» **Exercise goal**: Scan the listing below. Copy each line that contains "stop".
*** Extracted entries
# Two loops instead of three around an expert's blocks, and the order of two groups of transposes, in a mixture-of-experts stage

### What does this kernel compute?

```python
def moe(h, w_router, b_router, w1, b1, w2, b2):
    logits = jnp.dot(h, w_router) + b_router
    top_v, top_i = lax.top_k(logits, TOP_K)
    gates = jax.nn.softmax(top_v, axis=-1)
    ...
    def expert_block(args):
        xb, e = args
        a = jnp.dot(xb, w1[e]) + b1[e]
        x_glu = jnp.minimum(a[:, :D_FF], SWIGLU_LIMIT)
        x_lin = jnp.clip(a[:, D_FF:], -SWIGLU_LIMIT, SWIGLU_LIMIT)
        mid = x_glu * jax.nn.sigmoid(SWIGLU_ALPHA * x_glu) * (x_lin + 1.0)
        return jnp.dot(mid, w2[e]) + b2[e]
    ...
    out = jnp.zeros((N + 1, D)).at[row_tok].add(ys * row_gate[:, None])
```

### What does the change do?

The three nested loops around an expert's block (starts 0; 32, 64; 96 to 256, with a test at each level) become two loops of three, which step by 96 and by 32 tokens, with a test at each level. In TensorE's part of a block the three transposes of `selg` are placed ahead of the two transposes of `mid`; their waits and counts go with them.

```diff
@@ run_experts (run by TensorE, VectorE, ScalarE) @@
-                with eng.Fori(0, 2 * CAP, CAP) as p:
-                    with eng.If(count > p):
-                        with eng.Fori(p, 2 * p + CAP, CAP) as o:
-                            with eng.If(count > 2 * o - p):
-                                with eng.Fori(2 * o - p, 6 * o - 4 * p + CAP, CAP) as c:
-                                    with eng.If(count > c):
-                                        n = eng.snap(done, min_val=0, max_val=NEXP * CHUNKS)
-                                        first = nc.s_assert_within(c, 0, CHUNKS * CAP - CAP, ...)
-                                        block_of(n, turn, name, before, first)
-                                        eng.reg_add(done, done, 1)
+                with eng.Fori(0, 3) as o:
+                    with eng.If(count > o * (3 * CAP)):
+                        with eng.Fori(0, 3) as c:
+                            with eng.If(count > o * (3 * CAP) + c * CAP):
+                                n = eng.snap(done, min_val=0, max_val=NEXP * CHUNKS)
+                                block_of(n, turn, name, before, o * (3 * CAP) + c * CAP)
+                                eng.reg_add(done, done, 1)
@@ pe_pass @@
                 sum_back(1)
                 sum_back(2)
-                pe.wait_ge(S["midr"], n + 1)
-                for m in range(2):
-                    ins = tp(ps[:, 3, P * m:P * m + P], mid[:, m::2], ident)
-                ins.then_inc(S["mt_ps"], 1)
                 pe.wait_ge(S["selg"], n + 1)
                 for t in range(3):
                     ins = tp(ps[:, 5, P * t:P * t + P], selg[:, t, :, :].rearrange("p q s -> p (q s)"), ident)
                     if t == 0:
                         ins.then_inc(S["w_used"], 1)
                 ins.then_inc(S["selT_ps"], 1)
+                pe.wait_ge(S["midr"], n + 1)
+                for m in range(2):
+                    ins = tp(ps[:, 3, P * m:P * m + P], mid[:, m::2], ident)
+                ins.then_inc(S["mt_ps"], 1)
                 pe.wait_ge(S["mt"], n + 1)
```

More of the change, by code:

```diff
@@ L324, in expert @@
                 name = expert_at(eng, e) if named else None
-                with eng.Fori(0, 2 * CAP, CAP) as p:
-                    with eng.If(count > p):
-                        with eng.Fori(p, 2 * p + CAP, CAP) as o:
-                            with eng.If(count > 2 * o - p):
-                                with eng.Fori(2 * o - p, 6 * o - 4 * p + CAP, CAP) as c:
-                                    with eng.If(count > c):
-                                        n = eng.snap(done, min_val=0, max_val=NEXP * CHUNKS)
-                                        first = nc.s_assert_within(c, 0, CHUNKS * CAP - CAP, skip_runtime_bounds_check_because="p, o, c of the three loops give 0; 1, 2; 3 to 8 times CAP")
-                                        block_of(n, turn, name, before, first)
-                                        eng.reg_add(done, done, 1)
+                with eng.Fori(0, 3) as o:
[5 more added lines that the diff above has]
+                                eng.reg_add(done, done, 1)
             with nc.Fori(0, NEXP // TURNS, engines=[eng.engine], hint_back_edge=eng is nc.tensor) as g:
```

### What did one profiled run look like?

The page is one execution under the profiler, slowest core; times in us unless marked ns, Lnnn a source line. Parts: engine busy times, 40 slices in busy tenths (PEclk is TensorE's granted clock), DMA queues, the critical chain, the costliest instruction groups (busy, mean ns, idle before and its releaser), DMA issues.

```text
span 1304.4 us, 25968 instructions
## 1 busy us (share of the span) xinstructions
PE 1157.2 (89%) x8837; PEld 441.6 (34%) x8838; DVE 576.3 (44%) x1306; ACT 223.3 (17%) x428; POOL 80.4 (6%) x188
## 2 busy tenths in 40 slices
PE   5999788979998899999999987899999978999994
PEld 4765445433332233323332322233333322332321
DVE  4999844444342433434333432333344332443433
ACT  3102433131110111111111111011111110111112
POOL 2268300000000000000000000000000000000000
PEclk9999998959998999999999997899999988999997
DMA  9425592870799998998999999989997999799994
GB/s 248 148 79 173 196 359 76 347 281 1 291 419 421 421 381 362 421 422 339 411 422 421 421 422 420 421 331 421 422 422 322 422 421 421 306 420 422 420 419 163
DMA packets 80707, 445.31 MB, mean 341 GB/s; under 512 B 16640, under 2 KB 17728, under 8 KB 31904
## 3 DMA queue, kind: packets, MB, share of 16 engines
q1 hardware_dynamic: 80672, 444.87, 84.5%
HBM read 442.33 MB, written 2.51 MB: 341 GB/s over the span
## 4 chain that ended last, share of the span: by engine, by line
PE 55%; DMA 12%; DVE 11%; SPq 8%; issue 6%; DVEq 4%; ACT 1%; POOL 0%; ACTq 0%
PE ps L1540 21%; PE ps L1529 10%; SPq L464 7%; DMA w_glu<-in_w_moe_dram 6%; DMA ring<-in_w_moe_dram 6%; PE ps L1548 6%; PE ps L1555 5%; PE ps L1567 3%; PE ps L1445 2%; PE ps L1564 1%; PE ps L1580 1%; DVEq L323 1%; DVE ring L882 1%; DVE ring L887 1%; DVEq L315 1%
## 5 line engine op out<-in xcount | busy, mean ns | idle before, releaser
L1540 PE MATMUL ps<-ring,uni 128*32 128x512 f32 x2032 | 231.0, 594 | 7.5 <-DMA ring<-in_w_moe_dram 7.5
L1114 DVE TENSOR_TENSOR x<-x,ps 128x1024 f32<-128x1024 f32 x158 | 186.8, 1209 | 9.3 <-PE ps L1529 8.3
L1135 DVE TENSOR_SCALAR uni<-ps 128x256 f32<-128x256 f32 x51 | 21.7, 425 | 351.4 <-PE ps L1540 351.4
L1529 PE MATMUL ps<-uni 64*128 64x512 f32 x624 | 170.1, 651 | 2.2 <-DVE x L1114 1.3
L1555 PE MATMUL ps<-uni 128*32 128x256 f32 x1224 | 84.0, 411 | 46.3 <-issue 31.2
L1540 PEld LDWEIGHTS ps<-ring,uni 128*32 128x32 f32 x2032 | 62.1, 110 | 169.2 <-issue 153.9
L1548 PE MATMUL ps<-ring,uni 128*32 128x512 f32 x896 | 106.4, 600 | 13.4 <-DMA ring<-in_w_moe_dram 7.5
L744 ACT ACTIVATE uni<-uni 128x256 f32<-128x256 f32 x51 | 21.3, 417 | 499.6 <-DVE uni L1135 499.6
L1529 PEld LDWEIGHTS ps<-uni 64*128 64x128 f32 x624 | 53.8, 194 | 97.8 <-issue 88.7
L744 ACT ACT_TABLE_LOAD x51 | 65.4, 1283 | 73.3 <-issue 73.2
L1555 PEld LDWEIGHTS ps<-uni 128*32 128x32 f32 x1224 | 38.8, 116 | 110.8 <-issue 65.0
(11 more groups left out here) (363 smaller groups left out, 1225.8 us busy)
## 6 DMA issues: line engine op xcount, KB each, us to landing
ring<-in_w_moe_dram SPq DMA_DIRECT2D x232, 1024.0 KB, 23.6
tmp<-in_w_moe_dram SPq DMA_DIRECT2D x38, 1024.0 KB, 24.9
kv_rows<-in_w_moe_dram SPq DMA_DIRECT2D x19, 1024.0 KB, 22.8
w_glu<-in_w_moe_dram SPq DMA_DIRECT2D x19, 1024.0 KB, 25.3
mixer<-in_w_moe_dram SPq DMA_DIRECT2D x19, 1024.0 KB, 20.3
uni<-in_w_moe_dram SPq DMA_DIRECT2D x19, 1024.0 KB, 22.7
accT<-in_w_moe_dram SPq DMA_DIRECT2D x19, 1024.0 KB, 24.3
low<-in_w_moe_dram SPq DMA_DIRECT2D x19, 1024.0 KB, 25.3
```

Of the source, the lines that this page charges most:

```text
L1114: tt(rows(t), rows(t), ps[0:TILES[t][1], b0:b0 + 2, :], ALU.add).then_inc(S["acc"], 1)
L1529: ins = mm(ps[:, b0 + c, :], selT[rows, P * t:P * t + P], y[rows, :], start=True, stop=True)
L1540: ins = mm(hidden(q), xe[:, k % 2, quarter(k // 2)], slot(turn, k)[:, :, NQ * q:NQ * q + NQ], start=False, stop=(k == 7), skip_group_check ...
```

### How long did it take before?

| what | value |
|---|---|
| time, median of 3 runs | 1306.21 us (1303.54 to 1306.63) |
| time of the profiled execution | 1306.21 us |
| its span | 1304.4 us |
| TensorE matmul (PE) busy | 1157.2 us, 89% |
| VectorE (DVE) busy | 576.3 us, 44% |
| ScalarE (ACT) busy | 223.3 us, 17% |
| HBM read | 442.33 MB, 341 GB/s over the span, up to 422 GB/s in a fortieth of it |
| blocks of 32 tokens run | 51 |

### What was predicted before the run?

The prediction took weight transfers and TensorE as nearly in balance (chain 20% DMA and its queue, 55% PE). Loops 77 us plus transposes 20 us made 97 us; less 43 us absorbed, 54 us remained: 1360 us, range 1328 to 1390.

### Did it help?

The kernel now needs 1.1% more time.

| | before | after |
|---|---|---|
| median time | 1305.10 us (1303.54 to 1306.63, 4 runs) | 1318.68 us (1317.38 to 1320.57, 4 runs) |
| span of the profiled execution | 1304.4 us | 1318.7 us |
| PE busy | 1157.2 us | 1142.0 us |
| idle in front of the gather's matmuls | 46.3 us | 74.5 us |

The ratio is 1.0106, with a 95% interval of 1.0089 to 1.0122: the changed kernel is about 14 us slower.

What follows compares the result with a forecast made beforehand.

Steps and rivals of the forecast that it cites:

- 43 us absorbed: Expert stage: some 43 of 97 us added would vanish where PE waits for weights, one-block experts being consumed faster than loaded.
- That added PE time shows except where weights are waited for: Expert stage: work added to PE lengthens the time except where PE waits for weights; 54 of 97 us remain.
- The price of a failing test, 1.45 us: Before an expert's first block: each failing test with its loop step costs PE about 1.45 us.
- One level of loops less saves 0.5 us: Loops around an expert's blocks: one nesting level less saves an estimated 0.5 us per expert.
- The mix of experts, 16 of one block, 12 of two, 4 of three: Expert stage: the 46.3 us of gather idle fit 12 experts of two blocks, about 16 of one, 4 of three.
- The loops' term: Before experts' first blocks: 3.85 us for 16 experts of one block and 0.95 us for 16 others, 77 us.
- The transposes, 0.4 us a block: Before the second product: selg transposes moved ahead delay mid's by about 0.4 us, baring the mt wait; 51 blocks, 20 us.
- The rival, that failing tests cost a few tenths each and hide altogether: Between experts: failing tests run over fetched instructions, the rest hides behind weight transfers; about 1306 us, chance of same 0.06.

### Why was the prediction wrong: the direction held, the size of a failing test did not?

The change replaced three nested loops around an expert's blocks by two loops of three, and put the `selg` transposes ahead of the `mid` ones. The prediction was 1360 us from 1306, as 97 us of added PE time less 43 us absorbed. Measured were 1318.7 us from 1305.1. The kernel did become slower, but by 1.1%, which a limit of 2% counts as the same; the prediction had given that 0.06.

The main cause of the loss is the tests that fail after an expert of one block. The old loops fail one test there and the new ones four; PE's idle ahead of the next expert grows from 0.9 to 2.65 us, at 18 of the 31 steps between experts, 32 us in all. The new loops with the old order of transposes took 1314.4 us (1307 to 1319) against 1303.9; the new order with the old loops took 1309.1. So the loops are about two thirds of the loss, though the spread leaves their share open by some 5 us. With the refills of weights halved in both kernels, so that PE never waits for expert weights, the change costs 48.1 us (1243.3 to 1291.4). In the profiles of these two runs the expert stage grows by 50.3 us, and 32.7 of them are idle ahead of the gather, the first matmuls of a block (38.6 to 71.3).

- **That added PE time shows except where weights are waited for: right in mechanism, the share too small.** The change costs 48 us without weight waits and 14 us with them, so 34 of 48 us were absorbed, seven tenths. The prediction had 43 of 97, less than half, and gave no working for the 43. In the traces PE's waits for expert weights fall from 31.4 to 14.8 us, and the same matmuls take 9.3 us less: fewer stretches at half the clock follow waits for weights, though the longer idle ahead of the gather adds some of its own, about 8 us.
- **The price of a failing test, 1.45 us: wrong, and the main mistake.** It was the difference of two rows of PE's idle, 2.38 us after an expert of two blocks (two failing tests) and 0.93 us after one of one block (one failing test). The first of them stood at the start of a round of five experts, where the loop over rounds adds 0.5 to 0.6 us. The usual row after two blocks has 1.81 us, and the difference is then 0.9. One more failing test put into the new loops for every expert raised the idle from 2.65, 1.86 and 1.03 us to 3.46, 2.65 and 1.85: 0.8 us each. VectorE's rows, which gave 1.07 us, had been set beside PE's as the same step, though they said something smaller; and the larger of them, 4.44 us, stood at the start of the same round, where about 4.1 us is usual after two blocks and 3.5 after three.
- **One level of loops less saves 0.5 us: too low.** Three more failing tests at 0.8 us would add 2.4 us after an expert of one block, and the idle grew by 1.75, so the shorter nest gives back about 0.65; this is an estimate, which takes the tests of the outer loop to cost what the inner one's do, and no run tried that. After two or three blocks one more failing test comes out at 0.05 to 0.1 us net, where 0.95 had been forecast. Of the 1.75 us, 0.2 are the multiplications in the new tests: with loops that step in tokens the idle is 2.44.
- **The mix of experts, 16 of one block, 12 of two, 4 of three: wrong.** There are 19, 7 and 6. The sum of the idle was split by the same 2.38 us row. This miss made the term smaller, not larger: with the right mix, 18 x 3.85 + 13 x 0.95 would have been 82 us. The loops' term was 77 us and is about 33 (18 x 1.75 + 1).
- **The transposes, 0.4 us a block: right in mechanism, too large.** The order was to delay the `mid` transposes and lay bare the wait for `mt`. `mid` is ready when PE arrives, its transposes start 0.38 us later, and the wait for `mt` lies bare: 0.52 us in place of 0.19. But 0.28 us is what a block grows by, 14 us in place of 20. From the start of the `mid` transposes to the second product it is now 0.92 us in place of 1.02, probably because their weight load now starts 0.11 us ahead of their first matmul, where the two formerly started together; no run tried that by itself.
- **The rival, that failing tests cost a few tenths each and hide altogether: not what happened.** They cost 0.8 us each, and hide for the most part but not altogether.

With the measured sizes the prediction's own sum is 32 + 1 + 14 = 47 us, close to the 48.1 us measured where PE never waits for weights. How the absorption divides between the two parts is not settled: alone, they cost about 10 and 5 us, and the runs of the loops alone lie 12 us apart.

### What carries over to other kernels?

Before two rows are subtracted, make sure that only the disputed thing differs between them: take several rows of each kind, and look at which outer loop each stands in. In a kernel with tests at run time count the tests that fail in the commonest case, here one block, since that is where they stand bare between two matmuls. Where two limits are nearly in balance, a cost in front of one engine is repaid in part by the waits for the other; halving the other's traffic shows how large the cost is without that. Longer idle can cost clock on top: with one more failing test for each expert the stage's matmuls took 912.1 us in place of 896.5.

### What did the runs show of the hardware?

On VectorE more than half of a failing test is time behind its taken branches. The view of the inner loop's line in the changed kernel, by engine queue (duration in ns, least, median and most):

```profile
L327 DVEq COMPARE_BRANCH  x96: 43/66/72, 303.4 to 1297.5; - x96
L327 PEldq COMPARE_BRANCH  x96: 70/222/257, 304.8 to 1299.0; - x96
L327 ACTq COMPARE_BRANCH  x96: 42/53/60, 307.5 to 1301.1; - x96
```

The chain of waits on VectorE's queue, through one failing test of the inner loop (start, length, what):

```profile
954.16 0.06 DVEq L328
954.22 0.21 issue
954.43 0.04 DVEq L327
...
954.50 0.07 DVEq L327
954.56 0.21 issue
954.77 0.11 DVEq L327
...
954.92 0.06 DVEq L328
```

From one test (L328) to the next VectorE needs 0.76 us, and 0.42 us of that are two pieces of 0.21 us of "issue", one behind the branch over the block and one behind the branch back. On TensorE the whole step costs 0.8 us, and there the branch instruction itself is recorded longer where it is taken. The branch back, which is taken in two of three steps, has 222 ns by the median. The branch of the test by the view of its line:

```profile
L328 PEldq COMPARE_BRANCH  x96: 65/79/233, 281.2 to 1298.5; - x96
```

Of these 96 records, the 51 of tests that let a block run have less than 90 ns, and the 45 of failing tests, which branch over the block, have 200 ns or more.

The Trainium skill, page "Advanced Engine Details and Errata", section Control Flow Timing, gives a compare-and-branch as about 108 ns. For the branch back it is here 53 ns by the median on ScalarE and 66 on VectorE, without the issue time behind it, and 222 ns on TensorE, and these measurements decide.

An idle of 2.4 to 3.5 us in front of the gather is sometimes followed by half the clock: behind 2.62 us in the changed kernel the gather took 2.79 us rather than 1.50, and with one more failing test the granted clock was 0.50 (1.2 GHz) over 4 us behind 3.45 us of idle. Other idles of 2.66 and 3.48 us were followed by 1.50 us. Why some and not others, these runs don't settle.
******
*** Extracted entries
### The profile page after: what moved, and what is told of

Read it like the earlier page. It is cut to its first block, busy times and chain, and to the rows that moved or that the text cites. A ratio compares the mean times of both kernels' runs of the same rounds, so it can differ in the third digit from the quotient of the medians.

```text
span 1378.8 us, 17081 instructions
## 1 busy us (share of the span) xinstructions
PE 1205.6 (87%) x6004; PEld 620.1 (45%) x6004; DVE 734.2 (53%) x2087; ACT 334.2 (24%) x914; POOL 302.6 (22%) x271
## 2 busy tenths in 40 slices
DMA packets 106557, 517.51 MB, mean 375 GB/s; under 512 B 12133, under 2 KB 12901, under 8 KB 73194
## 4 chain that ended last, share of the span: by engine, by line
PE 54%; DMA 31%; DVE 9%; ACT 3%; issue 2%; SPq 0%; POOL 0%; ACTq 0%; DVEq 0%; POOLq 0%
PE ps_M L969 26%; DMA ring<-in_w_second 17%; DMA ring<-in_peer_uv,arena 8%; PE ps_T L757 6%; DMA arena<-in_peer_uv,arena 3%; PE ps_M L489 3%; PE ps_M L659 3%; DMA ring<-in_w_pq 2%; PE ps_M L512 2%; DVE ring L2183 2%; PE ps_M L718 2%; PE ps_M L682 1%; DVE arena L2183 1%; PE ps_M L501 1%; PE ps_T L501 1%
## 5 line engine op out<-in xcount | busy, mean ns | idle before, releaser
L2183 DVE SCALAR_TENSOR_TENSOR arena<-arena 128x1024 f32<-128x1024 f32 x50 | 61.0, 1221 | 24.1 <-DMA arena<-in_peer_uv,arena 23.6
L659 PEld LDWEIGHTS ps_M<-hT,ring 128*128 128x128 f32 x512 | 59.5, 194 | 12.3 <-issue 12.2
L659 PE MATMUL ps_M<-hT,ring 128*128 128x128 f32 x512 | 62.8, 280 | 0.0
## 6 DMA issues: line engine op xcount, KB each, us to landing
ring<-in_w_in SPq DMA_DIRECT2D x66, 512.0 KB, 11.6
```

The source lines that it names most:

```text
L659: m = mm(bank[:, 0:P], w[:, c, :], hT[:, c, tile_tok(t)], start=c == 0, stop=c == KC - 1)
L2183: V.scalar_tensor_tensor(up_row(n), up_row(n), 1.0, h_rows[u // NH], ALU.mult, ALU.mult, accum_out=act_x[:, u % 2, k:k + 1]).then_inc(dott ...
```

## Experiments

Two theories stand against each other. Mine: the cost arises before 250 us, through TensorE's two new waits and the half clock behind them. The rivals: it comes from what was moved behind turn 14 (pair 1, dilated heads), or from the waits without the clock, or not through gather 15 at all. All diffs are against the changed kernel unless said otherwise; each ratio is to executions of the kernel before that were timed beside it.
******
» **Your response**:
L1529: ins = mm(ps[:, b0 + c, :], selT[rows, P * t:P * t + P], y[rows, :], start=True, stop=True)
L1540: ins = mm(hidden(q), xe[:, k % 2, quarter(k // 2)], slot(turn, k)[:, :, NQ * q:NQ * q + NQ], start=False, stop=(k == 7), skip_group_check ...
L659: m = mm(bank[:, 0:P], w[:, c, :], hT[:, c, tile_tok(t)], start=c == 0, stop=c == KC - 1)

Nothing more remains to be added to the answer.